• **TASK INSTRUCTIONS**
Please return every line of the records below that holds the word "META".
┌────────
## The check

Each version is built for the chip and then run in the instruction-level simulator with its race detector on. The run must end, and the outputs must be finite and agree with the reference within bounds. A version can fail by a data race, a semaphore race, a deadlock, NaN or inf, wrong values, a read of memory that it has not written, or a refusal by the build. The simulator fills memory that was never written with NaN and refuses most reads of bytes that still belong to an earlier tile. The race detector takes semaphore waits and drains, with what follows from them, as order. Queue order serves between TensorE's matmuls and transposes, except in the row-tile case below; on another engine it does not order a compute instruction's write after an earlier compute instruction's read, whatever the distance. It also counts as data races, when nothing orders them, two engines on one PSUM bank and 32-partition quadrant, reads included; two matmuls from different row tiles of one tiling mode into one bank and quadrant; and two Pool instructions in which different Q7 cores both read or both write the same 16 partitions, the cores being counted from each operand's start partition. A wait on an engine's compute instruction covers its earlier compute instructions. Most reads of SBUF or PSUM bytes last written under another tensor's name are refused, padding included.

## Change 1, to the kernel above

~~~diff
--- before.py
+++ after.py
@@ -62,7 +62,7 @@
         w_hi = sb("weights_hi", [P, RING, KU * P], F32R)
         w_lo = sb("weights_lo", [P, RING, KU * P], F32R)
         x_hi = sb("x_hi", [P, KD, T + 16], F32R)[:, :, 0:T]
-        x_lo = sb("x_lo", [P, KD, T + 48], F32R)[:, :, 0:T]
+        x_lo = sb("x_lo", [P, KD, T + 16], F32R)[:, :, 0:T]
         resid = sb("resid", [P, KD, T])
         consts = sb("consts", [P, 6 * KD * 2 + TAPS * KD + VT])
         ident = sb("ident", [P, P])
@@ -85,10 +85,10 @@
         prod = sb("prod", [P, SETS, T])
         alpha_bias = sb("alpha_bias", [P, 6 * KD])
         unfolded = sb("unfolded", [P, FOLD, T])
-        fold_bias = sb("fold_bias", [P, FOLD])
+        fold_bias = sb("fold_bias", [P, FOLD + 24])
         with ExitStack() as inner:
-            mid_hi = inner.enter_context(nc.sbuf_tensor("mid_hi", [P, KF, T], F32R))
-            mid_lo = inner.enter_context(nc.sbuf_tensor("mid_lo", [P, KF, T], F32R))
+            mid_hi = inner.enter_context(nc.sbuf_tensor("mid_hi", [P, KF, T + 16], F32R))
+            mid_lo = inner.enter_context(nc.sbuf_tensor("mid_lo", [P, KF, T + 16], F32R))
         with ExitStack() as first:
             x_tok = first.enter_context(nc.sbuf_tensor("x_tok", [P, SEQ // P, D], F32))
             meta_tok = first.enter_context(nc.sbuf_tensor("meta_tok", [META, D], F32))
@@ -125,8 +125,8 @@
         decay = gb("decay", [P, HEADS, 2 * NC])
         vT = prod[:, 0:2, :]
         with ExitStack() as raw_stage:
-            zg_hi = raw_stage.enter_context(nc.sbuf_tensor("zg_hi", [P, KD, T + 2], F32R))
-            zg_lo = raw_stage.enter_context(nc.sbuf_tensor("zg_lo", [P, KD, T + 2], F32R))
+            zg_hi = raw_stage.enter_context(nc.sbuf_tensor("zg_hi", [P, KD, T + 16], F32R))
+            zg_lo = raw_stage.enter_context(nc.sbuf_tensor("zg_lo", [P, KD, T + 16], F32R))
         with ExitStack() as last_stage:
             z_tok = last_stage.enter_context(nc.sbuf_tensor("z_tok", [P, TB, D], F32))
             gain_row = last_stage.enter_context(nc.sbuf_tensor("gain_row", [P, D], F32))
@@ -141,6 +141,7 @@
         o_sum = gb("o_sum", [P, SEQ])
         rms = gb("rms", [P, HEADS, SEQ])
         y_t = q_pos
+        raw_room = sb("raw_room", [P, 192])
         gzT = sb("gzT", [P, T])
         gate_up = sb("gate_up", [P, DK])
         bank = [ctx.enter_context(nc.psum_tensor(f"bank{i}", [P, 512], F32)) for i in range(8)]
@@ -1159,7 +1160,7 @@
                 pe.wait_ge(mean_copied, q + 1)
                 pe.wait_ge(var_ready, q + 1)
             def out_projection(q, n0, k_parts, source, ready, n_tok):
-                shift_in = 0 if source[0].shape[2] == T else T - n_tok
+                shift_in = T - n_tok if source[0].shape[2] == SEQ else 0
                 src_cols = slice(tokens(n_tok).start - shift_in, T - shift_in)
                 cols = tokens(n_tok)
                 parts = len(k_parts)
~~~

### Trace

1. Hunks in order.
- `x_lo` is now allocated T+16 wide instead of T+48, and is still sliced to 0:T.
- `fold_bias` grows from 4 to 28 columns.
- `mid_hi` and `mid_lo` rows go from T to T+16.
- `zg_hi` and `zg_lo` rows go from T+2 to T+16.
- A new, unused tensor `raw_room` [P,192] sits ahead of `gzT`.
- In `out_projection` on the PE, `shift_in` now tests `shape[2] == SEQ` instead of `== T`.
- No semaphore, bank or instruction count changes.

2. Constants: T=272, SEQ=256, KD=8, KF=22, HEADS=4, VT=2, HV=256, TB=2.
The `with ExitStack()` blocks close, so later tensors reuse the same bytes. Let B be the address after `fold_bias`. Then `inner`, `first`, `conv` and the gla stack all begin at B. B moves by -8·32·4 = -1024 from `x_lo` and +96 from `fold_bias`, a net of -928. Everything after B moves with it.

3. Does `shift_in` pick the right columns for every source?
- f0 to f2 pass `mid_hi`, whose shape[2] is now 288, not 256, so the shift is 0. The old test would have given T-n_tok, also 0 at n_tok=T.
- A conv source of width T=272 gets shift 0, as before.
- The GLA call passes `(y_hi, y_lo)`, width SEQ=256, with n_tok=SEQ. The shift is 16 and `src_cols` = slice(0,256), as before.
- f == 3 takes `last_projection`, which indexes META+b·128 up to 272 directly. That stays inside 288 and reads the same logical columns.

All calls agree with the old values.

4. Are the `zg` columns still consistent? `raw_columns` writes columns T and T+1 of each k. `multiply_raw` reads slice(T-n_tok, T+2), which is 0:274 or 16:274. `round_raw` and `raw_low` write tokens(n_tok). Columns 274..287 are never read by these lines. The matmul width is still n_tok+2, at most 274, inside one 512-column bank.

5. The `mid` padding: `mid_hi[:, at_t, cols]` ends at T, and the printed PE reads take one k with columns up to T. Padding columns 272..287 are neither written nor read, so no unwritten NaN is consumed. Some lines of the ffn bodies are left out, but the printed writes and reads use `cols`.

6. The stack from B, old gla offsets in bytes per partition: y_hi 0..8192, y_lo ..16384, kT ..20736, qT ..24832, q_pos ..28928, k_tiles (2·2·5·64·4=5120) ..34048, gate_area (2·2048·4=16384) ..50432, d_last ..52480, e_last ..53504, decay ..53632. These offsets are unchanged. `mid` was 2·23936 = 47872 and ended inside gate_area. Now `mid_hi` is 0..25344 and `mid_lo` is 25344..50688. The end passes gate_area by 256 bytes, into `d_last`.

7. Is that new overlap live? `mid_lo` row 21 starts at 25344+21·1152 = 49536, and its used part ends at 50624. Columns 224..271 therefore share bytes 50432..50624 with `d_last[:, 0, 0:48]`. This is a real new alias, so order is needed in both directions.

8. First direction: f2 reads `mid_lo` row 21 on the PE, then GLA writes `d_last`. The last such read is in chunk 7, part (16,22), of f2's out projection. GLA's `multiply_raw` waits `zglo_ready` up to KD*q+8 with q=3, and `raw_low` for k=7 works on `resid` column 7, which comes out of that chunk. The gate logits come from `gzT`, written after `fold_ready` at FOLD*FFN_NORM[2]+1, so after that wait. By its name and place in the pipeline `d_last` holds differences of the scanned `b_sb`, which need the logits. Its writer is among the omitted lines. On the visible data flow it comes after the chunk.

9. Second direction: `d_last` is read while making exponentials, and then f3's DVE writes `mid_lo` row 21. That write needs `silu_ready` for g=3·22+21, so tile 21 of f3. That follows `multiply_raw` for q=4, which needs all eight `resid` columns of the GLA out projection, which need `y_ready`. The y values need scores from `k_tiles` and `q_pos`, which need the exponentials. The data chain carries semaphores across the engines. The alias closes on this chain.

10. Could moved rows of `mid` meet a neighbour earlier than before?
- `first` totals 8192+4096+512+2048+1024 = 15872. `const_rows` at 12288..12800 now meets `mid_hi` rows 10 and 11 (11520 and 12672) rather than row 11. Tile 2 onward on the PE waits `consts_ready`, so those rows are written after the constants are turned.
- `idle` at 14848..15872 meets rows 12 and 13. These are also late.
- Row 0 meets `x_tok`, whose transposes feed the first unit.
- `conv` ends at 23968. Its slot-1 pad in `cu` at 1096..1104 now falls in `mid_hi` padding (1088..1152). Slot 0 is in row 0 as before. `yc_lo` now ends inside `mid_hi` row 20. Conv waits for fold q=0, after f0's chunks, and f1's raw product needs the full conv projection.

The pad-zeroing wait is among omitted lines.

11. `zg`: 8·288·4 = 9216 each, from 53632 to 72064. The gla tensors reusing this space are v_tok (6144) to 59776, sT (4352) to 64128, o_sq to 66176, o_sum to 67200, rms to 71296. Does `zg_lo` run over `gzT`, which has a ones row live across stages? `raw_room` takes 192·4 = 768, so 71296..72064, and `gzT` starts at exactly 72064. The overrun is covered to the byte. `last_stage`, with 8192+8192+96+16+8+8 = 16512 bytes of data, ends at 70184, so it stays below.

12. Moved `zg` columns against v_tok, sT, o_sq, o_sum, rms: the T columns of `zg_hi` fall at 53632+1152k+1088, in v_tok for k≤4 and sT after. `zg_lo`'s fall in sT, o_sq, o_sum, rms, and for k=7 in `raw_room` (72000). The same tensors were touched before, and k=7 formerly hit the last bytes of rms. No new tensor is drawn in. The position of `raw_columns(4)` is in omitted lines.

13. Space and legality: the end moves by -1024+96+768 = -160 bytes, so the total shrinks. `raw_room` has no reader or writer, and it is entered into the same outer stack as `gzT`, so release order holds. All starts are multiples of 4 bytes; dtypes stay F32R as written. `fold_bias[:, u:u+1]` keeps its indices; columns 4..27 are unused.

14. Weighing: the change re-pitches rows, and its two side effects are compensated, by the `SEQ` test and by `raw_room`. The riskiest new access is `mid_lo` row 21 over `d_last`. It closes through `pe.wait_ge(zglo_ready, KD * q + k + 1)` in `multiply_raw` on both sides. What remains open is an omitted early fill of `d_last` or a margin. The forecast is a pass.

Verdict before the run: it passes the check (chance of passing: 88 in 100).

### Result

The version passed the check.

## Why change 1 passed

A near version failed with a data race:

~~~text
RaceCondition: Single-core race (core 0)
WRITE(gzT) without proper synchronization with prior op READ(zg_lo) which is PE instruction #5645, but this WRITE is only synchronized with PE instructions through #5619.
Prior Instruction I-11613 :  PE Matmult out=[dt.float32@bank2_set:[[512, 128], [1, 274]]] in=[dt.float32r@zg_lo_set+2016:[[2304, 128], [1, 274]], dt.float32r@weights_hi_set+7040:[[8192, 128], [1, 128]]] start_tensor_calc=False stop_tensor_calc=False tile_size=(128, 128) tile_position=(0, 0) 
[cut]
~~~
└────────
• **REPLY**
             meta_tok = first.enter_context(nc.sbuf_tensor("meta_tok", [META, D], F32))
- f == 3 takes `last_projection`, which indexes META+b·128 up to 272 directly. That stays inside 288 and reads the same logical columns.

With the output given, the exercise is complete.